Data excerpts
========
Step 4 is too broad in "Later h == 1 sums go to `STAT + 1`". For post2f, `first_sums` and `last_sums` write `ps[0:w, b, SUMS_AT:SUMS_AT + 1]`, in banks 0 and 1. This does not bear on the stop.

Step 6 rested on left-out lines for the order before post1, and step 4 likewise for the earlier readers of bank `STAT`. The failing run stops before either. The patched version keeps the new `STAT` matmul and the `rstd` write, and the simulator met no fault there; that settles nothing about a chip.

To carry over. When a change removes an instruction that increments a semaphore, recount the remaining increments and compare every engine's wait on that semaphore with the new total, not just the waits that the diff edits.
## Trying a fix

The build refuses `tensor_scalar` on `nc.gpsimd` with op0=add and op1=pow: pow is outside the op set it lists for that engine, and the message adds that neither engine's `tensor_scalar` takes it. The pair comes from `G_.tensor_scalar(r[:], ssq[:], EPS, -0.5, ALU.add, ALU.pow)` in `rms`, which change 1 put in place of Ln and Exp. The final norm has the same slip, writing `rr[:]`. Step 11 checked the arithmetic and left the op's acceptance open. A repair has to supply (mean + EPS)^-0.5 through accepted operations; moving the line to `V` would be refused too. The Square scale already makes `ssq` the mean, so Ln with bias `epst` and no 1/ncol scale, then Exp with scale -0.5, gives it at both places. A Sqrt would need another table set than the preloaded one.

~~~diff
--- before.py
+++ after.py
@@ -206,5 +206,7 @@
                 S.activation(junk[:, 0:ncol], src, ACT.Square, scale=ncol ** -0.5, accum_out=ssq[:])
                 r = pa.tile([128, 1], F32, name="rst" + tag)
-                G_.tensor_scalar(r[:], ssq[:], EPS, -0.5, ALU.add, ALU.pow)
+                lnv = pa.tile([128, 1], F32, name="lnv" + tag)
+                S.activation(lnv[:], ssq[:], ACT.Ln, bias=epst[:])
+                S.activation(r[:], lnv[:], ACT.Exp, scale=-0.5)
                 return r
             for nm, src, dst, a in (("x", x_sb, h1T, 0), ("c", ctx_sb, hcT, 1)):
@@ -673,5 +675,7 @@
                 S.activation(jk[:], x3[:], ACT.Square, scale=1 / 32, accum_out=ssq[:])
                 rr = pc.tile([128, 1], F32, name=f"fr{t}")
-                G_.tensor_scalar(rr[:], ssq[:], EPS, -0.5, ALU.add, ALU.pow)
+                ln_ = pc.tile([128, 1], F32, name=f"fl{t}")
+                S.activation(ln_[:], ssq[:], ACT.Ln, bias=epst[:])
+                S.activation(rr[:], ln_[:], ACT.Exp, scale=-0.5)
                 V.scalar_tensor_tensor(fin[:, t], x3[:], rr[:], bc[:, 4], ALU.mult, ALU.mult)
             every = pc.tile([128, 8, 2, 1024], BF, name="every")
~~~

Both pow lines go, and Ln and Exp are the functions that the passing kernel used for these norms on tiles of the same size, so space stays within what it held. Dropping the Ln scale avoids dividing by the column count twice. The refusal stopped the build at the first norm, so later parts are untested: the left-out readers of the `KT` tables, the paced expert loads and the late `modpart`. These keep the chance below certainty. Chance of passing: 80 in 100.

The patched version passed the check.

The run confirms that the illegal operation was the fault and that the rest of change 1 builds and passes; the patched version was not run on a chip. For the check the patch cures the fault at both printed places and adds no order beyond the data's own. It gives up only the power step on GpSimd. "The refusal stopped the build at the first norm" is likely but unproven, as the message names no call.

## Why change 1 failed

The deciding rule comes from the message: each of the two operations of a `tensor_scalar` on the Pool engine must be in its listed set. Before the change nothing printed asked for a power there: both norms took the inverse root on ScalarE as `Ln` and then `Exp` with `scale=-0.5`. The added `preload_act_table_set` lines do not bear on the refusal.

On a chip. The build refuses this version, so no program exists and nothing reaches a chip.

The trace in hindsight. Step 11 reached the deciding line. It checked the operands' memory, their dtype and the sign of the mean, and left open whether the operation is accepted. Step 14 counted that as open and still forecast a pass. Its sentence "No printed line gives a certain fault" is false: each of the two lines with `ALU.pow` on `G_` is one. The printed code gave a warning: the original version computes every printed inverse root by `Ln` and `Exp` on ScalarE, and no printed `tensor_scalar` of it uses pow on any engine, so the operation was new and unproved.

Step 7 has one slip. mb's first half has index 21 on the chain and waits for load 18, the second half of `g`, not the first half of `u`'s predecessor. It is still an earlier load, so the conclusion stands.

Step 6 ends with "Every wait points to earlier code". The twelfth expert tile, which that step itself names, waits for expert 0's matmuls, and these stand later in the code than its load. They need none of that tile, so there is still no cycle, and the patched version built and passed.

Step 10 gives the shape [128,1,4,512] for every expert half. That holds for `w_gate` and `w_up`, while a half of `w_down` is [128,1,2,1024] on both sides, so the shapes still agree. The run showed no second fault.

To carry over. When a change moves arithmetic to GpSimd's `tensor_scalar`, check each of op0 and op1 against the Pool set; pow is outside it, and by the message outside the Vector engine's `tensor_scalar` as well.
========
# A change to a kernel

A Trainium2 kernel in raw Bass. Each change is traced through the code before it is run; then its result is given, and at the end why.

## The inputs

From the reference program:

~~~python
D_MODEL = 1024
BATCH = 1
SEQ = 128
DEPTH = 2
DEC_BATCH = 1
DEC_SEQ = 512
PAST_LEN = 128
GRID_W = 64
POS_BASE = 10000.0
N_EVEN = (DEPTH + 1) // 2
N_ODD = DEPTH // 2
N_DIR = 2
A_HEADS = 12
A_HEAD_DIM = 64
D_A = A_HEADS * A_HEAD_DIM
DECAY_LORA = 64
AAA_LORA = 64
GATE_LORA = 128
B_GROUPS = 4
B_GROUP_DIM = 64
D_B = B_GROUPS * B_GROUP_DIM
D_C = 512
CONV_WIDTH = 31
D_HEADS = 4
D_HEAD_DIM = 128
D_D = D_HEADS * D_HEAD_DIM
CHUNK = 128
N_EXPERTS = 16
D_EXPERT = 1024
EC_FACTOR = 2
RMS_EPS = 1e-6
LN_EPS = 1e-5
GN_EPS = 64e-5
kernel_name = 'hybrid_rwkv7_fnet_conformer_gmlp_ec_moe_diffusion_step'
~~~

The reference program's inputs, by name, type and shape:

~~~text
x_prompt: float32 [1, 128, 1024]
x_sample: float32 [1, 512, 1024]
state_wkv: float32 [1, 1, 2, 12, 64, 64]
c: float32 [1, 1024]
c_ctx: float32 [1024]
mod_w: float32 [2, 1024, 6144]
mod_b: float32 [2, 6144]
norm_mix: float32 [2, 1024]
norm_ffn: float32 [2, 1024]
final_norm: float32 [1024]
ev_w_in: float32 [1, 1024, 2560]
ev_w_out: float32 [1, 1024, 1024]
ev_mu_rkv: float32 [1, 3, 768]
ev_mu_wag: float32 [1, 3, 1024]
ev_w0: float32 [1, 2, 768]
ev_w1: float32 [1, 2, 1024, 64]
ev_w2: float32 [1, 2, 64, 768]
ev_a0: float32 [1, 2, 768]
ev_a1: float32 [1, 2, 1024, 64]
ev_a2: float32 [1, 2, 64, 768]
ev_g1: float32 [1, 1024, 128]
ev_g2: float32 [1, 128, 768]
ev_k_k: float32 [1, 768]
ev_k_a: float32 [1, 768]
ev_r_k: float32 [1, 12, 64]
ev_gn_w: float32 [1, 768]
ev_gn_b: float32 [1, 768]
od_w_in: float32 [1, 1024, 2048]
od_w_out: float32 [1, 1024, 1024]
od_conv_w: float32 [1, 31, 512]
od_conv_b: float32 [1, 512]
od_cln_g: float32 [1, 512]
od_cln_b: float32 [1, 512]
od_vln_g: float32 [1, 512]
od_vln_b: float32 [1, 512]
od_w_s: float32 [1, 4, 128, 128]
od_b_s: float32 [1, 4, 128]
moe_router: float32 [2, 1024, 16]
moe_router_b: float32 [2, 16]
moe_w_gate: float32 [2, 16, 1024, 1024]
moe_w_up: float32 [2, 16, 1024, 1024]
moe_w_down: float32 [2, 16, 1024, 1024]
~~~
========
WORK REQUIRED
Once you reach the line with "S.activation(lnv[:], ssq[:], ACT.Ln, bias=epst[:])" in the data above, copy it and every line after it exactly, up to and including the line with "## Why change 1 failed".

EXPECTED ANSWER
+                S.activation(lnv[:], ssq[:], ACT.Ln, bias=epst[:])
+                S.activation(r[:], lnv[:], ACT.Exp, scale=-0.5)
                 return r
             for nm, src, dst, a in (("x", x_sb, h1T, 0), ("c", ctx_sb, hcT, 1)):
@@ -673,5 +675,7 @@
                 S.activation(jk[:], x3[:], ACT.Square, scale=1 / 32, accum_out=ssq[:])
                 rr = pc.tile([128, 1], F32, name=f"fr{t}")
-                G_.tensor_scalar(rr[:], ssq[:], EPS, -0.5, ALU.add, ALU.pow)
+                ln_ = pc.tile([128, 1], F32, name=f"fl{t}")
+                S.activation(ln_[:], ssq[:], ACT.Ln, bias=epst[:])
+                S.activation(rr[:], ln_[:], ACT.Exp, scale=-0.5)
                 V.scalar_tensor_tensor(fin[:, t], x3[:], rr[:], bc[:, 4], ALU.mult, ALU.mult)
             every = pc.tile([128, 8, 2, 1024], BF, name="every")
~~~

Both pow lines go, and Ln and Exp are the functions that the passing kernel used for these norms on tiles of the same size, so space stays within what it held. Dropping the Ln scale avoids dividing by the column count twice. The refusal stopped the build at the first norm, so later parts are untested: the left-out readers of the `KT` tables, the paced expert loads and the late `modpart`. These keep the chance below certainty. Chance of passing: 80 in 100.

The patched version passed the check.

The run confirms that the illegal operation was the fault and that the rest of change 1 builds and passes; the patched version was not run on a chip. For the check the patch cures the fault at both printed places and adds no order beyond the data's own. It gives up only the power step on GpSimd. "The refusal stopped the build at the first norm" is likely but unproven, as the message names no call.

## Why change 1 failed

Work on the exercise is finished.